Task goal ->
Begin at the line containing "before | after |" in the data below and go on through the line containing "1461.0 us, 2994 |", repeating each line exactly; include both ends and no other line.
Segment Start: Task input
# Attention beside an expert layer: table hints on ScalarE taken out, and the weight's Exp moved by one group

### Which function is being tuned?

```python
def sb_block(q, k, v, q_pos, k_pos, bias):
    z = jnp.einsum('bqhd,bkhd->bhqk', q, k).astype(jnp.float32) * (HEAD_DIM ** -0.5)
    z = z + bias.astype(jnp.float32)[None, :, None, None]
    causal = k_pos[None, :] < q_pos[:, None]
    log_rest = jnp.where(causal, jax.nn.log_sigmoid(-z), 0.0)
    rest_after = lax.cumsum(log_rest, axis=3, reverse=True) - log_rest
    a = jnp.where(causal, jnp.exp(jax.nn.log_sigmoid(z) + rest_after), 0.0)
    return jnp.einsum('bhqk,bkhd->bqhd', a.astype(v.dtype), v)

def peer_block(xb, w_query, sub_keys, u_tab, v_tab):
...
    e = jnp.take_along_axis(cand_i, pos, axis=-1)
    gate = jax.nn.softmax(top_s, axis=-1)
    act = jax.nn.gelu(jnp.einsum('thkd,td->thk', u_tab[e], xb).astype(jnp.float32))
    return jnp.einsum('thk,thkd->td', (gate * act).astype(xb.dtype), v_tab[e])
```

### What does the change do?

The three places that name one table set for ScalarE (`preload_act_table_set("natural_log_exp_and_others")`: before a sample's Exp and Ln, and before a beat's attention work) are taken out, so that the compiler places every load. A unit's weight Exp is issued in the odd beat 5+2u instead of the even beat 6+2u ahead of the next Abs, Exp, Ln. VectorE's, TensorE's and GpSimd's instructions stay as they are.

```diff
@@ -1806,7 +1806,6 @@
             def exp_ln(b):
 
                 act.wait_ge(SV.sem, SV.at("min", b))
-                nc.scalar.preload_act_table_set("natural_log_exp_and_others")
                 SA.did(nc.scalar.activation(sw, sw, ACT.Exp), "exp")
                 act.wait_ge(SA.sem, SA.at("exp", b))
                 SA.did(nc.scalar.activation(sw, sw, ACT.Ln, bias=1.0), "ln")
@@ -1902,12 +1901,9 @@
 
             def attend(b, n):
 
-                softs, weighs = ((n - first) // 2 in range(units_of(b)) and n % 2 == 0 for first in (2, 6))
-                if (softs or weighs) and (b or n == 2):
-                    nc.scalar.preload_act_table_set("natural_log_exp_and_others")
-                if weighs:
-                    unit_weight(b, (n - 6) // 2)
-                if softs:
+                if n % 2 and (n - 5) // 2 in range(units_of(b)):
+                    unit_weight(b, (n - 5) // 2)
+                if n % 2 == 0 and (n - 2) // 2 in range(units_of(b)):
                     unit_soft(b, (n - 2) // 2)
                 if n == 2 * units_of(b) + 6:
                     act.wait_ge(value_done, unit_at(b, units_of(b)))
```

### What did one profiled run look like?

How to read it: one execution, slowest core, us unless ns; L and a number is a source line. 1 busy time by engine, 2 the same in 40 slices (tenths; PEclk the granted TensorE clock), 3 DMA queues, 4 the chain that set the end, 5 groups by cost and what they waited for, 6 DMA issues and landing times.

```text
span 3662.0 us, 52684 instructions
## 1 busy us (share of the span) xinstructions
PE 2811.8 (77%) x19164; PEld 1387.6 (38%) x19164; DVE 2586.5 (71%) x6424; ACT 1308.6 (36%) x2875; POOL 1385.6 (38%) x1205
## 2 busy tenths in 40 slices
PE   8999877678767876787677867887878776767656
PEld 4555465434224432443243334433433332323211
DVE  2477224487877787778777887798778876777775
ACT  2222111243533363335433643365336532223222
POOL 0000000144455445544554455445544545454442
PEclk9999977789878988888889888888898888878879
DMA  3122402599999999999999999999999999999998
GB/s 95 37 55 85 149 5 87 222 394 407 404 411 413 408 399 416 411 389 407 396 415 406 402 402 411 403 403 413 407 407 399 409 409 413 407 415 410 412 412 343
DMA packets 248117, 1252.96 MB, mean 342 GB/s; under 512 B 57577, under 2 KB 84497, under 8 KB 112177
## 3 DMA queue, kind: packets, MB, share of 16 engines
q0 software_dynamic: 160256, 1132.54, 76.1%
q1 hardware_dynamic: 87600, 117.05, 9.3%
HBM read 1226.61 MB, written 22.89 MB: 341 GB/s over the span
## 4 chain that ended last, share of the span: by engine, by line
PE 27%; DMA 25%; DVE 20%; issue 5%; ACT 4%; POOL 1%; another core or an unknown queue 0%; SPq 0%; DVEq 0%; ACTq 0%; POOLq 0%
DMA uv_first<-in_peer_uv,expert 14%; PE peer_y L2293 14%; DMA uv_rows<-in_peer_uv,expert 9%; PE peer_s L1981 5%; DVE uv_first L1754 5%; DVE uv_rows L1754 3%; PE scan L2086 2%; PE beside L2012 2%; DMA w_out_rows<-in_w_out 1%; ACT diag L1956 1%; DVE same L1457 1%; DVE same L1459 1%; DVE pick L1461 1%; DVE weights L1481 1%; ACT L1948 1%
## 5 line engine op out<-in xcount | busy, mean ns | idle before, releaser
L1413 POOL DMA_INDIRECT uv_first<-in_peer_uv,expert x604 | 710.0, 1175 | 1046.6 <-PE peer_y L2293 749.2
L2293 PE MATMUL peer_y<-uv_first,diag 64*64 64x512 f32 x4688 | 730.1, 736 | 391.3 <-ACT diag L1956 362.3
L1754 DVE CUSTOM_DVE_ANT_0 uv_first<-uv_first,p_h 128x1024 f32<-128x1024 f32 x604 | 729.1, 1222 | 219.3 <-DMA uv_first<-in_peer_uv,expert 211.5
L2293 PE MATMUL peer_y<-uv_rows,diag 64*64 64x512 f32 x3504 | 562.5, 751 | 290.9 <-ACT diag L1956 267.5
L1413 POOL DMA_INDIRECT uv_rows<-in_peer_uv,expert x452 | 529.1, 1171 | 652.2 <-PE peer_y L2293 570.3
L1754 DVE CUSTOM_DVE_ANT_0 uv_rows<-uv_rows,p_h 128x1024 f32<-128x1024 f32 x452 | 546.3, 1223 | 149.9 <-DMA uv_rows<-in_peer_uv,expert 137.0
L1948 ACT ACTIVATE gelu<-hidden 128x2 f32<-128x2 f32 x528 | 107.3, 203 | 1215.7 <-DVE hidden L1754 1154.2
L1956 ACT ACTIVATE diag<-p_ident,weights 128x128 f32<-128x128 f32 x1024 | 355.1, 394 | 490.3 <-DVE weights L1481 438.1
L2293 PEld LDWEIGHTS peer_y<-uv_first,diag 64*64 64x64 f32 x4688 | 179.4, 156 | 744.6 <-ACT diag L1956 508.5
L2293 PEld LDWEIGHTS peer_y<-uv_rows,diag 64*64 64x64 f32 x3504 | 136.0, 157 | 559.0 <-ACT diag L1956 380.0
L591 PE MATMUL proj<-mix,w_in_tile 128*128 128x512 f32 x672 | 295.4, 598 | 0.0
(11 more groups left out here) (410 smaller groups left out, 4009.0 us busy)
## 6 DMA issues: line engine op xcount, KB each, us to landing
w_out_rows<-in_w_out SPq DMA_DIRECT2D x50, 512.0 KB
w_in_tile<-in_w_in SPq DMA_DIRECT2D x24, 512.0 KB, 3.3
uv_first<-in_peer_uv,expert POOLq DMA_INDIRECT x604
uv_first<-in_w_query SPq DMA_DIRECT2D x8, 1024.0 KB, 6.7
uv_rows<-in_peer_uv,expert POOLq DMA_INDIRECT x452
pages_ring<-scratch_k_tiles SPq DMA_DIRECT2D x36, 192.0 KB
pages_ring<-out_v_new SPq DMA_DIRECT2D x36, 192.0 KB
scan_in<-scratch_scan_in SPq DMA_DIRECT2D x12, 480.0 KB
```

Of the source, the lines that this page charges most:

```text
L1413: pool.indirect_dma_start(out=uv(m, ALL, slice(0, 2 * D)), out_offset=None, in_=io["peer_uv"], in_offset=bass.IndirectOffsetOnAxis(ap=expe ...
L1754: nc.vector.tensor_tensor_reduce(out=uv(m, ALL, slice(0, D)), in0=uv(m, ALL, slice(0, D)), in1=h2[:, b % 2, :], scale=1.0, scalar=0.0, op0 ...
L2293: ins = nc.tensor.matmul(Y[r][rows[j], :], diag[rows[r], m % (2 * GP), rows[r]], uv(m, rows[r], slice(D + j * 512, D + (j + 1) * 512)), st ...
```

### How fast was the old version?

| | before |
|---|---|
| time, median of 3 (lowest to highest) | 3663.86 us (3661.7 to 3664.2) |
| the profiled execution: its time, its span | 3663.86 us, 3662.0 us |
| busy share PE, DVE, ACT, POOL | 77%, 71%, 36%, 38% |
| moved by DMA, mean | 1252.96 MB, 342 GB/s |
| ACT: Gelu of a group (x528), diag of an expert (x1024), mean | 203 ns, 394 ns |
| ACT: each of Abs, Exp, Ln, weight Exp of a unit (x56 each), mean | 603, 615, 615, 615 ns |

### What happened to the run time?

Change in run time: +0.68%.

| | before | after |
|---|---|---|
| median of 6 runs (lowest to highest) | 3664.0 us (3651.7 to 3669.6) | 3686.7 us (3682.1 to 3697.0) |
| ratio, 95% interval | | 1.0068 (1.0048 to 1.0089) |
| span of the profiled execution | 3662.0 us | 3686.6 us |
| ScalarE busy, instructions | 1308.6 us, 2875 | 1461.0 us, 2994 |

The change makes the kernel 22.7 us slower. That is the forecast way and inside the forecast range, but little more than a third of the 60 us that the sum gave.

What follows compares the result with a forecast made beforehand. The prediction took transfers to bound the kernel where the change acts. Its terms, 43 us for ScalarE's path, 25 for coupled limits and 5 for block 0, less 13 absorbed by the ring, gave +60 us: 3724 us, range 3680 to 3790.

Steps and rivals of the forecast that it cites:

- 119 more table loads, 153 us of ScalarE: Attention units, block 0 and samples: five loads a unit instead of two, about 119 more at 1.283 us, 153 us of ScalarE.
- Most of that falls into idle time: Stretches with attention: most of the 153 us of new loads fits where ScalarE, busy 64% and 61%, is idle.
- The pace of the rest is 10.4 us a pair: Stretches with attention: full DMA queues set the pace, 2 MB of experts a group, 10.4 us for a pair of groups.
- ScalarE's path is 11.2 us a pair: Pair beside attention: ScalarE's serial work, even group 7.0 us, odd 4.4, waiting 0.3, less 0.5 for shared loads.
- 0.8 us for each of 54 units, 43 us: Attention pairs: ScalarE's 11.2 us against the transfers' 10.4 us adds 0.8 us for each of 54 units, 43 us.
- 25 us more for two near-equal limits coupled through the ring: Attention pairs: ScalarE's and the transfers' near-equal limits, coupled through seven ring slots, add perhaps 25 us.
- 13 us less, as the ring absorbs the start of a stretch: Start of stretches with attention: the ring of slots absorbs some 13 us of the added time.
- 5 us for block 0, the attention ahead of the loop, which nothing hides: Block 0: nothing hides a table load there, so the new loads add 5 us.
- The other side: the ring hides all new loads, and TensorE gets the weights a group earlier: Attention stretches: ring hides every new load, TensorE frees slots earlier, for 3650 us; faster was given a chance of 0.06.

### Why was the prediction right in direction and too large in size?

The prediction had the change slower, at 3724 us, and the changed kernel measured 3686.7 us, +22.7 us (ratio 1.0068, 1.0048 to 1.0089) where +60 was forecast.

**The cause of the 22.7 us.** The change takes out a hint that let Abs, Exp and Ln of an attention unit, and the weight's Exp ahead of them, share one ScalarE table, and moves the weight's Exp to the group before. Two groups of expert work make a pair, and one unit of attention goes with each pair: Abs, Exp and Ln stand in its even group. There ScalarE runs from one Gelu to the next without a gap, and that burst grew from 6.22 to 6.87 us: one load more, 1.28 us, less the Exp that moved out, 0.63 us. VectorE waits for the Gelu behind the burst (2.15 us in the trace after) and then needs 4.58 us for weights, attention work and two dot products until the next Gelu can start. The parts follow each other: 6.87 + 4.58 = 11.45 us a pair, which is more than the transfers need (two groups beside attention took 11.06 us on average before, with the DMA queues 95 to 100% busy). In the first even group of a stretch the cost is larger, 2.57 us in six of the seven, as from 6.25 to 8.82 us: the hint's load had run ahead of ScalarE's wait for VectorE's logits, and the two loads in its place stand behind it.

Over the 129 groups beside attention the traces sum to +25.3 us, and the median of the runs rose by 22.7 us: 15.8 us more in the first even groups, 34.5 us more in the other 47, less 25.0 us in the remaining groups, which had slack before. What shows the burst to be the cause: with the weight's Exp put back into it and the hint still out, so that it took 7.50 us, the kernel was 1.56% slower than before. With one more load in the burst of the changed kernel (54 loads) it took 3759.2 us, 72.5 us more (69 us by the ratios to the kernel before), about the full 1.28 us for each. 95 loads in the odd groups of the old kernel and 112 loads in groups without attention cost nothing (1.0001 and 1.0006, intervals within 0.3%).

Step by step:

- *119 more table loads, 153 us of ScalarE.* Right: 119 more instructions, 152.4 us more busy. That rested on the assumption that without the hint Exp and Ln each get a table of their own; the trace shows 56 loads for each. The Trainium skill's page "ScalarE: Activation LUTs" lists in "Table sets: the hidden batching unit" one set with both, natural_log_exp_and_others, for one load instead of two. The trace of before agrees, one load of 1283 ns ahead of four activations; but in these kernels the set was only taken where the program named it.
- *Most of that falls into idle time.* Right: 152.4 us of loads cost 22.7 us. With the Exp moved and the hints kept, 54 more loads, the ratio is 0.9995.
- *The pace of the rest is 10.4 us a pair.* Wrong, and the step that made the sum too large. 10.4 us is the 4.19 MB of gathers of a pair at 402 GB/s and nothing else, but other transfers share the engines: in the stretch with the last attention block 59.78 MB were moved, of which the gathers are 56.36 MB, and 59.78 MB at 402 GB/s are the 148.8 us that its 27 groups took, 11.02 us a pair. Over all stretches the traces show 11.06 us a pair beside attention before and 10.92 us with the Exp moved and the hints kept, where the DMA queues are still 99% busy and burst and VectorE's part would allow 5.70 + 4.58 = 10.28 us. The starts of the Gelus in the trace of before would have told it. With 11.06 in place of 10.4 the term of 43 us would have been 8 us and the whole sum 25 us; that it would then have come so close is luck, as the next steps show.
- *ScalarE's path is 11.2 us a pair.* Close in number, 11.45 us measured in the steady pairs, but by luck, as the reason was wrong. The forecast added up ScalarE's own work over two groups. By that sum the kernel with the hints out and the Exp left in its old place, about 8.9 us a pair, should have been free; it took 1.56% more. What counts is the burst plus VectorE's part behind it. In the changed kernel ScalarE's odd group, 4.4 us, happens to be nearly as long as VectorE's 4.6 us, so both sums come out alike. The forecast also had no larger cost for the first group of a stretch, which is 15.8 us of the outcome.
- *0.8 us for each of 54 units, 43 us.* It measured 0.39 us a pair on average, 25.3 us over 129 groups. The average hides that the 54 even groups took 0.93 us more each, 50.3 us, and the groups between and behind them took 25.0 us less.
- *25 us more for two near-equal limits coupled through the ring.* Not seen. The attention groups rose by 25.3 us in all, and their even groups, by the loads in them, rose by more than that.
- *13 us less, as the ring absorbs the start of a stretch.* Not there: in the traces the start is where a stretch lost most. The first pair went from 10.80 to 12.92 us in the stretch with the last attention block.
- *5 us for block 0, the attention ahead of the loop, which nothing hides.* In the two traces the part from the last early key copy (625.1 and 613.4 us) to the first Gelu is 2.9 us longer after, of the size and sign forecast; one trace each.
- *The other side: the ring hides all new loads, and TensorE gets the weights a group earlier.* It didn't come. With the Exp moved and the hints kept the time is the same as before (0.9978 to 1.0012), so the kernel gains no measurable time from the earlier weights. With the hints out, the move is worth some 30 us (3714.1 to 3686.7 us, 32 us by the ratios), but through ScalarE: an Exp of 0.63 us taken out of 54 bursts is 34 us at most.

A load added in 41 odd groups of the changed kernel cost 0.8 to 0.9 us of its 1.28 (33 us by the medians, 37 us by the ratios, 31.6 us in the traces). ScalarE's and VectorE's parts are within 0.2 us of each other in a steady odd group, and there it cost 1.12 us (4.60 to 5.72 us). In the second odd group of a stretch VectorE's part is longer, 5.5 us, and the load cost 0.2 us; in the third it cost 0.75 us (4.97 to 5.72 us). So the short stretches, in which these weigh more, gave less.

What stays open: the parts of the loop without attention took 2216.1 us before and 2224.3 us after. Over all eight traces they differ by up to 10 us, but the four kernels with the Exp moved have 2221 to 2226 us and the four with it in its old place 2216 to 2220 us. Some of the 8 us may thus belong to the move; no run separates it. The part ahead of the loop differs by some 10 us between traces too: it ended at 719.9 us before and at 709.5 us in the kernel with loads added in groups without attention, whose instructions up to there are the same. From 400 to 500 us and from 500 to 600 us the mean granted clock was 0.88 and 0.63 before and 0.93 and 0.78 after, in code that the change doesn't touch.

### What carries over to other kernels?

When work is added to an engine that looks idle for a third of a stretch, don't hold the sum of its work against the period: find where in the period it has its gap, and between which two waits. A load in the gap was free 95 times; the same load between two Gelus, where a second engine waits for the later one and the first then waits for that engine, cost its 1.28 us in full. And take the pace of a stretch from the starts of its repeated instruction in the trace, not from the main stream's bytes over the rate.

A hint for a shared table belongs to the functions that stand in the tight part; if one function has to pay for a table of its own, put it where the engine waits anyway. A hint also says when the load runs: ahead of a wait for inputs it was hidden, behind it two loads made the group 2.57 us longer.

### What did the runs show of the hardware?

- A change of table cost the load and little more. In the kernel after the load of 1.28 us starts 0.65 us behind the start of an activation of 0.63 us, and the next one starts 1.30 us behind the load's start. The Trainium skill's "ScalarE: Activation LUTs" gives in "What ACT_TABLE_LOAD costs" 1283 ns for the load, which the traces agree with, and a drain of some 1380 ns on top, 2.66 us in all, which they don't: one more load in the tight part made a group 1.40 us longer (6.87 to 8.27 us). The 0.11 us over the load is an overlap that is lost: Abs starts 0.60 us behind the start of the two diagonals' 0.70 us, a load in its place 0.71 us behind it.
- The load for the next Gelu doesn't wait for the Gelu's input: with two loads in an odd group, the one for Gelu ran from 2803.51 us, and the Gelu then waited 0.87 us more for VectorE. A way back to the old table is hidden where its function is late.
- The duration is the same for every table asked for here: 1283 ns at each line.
Segment End: Task input
Task solution ->
| | before | after |
|---|---|---|
| median of 6 runs (lowest to highest) | 3664.0 us (3651.7 to 3669.6) | 3686.7 us (3682.1 to 3697.0) |
| ratio, 95% interval | | 1.0068 (1.0048 to 1.0089) |
| span of the profiled execution | 3662.0 us | 3686.6 us |
| ScalarE busy, instructions | 1308.6 us, 2875 | 1461.0 us, 2994 |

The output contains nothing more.